> [PROBLEM DESCRIPTION]: Provide only the number of lines in the records where "ahead" appears.

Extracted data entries
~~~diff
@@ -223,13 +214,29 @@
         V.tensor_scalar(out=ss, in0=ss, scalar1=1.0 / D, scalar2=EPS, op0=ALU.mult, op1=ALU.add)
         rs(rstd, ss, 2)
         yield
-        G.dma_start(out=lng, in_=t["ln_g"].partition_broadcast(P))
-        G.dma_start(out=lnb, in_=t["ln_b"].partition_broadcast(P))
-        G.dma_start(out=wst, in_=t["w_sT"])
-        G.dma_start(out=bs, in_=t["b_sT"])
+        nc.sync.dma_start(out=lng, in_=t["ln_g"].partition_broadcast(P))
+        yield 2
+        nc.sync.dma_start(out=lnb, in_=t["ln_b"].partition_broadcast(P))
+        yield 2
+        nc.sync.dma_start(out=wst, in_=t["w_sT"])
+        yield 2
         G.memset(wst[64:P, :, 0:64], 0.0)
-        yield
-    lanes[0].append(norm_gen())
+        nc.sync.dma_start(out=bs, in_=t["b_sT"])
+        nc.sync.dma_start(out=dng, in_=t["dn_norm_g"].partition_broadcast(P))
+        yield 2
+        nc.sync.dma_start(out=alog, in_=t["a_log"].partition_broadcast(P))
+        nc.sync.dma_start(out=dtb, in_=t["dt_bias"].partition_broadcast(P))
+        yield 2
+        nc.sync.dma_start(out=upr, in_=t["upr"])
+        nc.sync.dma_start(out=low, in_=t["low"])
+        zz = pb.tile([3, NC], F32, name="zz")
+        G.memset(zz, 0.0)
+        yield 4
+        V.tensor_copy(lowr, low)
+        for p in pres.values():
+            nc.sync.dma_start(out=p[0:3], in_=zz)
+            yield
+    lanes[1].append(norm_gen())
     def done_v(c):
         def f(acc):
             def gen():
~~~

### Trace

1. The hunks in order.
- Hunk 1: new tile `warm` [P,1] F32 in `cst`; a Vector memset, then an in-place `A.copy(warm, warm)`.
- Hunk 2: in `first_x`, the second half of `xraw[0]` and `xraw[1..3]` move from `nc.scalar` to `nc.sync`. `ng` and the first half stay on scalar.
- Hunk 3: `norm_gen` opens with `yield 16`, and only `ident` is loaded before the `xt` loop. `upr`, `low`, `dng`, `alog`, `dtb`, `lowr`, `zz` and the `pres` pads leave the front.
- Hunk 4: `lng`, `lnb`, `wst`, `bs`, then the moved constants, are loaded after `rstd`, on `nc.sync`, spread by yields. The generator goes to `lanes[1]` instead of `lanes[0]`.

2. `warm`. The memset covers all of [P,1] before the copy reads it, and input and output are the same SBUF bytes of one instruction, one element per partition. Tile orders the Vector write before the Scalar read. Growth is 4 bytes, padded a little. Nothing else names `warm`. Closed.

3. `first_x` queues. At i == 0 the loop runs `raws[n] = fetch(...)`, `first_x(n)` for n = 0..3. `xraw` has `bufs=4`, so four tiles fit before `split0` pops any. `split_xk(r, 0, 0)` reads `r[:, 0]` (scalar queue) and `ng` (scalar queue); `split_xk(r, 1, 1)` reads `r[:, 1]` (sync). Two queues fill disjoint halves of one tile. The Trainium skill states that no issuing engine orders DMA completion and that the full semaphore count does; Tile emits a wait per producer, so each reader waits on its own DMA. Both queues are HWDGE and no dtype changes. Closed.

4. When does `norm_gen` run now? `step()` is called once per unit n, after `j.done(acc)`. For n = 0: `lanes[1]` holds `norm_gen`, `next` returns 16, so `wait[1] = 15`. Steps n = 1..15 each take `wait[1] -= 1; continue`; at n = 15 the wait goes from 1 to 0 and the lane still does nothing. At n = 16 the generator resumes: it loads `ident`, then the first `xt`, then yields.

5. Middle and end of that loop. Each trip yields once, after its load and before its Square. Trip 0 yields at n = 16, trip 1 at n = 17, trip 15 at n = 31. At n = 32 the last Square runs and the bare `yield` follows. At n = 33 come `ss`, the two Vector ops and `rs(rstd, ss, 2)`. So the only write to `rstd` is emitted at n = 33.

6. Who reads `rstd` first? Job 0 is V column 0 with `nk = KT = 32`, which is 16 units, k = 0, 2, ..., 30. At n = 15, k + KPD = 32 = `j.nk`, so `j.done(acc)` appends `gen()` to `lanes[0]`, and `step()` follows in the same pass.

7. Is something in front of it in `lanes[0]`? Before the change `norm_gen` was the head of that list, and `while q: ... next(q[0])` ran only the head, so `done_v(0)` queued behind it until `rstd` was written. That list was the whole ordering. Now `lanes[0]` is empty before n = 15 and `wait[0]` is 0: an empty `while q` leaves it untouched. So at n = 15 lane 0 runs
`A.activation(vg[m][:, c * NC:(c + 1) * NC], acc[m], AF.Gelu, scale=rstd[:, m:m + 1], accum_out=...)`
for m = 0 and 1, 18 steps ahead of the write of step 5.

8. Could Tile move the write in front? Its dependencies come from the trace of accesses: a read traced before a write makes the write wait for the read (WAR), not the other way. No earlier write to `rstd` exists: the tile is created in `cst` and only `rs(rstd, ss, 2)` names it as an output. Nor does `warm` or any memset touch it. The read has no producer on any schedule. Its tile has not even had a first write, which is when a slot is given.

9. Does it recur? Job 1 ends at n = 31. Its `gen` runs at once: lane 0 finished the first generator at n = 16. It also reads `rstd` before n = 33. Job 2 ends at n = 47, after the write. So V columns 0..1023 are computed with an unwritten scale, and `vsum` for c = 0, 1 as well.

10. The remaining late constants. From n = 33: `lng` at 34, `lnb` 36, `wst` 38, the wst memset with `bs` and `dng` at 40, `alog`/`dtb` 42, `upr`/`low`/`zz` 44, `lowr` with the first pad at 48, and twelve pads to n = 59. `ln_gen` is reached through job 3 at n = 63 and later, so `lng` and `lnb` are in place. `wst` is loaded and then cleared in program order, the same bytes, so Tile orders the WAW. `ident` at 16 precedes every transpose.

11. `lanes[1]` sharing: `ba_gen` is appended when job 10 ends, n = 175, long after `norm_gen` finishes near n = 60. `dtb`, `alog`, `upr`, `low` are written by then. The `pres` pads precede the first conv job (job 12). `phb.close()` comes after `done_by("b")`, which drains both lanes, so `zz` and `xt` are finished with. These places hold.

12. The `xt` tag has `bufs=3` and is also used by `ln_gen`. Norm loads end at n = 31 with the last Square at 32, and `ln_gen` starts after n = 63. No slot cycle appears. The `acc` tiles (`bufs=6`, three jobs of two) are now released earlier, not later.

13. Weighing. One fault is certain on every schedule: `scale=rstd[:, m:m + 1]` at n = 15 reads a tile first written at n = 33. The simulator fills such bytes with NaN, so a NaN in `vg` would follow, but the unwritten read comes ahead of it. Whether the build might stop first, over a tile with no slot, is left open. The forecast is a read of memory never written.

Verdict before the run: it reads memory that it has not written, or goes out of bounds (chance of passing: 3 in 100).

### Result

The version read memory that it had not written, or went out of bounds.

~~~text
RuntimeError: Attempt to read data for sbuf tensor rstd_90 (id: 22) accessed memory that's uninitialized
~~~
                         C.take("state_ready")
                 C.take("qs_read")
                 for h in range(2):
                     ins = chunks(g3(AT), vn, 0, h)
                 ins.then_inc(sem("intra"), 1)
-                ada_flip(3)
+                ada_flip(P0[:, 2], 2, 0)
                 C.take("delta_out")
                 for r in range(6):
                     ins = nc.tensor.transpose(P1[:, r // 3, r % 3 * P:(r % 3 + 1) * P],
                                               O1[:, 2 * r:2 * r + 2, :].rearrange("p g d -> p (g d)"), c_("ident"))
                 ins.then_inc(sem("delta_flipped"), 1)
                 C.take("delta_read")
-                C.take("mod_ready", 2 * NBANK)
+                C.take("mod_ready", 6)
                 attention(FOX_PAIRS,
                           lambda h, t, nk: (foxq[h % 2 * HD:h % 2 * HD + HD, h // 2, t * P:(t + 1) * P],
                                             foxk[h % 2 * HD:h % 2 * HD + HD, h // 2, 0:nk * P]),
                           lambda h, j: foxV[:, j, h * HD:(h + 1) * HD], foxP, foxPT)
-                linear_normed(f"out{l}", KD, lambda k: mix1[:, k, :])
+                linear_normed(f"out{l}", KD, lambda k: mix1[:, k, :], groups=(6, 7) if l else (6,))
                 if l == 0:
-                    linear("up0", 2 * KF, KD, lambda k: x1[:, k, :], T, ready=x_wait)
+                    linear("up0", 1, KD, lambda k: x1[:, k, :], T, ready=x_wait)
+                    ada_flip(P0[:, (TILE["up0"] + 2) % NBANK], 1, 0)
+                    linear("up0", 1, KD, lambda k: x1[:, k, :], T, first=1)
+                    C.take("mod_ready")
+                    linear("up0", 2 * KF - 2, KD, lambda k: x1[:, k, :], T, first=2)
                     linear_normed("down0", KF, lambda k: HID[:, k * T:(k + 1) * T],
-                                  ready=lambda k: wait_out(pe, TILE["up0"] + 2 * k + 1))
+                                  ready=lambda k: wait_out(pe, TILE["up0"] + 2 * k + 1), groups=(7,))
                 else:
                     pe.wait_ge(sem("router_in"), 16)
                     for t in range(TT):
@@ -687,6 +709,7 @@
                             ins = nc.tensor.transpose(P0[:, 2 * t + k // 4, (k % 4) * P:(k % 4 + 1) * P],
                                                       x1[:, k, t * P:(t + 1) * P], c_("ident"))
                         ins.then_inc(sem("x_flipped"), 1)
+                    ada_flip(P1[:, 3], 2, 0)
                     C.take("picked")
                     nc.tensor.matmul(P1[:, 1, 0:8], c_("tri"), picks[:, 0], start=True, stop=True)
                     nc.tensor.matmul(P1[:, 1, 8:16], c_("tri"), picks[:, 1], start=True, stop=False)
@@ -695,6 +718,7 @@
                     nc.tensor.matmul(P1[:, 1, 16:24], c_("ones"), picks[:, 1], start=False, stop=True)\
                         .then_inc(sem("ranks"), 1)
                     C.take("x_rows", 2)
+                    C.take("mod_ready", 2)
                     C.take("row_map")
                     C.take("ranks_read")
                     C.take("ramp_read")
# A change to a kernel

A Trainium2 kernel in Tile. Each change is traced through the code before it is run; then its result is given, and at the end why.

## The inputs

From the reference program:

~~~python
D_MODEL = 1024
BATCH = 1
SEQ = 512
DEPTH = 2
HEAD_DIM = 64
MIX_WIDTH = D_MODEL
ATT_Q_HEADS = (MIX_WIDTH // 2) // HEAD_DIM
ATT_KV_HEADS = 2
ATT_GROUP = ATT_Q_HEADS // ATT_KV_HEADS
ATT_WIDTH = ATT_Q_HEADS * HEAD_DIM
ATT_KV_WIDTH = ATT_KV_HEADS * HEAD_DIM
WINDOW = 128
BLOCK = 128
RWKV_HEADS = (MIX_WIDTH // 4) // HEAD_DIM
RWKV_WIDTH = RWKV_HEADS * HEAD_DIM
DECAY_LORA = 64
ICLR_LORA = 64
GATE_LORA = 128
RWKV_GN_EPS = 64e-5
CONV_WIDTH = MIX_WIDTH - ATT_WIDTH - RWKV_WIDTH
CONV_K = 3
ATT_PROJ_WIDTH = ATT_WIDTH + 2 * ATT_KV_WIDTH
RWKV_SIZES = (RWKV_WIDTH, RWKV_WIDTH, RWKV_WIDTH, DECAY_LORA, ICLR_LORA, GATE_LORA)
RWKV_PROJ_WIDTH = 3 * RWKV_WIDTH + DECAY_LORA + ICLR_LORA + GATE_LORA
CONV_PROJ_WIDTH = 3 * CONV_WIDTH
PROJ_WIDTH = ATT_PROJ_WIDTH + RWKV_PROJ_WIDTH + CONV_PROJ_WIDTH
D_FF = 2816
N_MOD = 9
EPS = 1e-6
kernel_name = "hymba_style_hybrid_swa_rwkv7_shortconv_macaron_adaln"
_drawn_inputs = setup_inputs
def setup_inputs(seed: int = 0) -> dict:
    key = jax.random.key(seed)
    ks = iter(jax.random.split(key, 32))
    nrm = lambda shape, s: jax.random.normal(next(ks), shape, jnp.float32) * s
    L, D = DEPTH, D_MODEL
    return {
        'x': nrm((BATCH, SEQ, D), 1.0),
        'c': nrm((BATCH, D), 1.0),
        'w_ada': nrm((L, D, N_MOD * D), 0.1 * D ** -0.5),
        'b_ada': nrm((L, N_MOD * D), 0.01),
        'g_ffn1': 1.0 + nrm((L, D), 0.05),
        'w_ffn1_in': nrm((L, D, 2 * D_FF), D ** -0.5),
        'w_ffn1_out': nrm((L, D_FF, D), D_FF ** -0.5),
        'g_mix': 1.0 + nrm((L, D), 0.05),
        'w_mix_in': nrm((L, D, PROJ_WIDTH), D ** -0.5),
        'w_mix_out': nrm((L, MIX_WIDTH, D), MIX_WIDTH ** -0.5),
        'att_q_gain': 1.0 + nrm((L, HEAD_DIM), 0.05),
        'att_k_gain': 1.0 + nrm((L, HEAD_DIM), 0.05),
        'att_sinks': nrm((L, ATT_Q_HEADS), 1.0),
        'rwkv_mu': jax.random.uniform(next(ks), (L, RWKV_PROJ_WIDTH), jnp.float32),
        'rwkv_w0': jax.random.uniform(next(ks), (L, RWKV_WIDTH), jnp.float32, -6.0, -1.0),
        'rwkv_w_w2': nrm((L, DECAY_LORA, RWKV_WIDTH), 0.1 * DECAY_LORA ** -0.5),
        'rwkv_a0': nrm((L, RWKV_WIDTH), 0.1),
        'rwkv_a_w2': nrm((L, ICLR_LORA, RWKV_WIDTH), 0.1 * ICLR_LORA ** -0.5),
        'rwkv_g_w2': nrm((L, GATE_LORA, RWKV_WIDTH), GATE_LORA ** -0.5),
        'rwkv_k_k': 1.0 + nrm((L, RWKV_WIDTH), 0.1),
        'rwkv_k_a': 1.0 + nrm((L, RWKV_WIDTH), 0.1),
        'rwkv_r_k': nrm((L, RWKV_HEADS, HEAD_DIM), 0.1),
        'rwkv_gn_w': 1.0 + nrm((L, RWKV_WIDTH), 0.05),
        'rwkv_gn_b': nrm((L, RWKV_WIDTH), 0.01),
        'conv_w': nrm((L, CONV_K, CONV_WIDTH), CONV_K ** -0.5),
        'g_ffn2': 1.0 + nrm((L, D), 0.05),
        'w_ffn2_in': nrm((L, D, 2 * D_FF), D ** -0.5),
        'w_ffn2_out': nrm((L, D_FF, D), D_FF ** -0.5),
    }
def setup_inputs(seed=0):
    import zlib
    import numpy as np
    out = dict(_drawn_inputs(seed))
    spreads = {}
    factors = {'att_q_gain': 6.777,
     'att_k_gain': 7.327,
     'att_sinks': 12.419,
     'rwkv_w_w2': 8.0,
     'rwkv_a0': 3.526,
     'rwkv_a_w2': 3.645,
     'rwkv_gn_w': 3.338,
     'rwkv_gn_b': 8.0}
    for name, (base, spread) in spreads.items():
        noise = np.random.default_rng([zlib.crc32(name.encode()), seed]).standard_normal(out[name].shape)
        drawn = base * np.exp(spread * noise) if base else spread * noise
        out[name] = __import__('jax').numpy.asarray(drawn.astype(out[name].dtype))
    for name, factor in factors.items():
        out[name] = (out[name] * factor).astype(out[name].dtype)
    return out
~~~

> [RESPONSE BOX]: 2